_RECORDS TO PROCESS_
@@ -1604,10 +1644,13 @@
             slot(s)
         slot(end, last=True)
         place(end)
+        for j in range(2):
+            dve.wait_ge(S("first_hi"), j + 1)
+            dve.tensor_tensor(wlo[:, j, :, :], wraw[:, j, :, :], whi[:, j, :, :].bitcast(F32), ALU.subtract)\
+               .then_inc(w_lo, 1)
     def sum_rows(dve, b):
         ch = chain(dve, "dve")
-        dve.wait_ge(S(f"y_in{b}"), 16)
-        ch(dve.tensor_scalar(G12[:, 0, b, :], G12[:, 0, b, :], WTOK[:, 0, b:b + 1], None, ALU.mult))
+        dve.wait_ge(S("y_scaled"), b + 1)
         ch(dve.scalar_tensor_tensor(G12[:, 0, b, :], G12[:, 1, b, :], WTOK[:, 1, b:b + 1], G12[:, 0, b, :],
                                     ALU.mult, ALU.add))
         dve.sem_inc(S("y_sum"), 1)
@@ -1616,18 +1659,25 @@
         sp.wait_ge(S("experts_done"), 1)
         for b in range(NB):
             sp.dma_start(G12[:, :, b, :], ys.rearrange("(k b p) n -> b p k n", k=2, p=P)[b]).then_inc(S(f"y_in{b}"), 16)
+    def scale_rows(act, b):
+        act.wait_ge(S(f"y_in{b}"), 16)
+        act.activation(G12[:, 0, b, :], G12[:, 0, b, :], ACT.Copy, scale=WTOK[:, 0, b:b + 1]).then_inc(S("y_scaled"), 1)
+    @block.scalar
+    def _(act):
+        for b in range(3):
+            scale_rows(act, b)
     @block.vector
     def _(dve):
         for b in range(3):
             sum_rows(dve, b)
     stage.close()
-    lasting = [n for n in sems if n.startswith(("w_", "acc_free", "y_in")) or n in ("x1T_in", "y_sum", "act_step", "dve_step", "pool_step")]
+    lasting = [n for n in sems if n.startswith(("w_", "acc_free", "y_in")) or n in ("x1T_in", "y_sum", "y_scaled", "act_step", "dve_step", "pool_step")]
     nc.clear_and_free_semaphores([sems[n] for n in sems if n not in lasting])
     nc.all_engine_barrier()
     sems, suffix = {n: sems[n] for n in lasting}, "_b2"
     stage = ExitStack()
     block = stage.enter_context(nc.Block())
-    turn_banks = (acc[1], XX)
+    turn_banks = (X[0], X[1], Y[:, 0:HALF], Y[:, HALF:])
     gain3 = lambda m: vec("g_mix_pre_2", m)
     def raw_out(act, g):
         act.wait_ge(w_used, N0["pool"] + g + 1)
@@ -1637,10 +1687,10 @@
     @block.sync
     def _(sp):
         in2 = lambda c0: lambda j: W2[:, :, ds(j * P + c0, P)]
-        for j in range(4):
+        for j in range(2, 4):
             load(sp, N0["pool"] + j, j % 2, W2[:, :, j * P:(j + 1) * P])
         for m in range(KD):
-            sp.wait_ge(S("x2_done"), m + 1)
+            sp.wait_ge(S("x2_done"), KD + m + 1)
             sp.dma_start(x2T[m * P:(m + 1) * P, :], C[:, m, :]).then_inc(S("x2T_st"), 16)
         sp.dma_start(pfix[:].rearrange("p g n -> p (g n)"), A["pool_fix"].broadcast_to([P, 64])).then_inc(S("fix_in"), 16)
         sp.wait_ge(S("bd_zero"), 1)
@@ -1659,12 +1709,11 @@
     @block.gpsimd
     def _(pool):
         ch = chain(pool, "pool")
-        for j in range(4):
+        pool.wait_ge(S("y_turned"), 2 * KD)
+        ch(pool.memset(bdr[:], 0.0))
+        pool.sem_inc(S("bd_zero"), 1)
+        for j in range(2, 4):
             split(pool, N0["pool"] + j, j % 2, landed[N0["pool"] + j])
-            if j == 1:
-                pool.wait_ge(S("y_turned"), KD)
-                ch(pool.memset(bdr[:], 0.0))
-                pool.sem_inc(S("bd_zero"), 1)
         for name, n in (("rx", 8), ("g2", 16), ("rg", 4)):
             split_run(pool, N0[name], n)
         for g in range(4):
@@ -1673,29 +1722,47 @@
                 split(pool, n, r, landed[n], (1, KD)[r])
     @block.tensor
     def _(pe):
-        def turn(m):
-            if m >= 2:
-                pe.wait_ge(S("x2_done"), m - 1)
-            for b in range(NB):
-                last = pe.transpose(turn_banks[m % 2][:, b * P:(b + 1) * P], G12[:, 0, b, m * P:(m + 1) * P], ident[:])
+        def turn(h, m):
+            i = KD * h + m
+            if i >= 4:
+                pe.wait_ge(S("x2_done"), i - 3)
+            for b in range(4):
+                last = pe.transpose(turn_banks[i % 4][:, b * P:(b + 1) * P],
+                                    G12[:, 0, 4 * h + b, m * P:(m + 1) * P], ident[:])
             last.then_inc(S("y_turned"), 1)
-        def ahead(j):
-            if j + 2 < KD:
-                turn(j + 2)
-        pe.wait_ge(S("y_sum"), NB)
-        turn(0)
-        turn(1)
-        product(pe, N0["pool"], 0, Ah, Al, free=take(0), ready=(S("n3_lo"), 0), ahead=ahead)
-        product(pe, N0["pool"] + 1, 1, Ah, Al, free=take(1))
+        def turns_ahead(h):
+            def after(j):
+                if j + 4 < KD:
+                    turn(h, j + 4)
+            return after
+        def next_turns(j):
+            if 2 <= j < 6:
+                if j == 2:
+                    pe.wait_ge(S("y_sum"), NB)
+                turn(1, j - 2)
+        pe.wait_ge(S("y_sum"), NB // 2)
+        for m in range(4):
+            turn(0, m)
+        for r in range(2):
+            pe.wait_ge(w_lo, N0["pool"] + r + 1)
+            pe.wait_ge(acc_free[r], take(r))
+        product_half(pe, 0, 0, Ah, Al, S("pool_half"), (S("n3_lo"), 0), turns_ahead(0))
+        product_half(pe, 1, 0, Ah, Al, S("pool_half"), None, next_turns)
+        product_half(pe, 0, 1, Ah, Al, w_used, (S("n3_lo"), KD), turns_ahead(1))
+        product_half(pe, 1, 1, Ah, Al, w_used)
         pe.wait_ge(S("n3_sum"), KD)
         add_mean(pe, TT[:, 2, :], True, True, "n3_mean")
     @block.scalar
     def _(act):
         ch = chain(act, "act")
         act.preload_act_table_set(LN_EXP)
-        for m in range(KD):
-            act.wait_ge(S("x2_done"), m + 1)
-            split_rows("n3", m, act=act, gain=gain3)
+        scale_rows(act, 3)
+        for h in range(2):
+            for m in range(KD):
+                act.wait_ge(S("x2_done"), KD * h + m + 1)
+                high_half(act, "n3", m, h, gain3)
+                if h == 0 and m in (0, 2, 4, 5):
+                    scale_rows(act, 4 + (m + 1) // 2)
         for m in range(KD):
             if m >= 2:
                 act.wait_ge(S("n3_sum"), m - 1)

_BRIEF_
In how many lines of the records does the word "transpose" appear? Give the number alone.

_OUTPUT_
2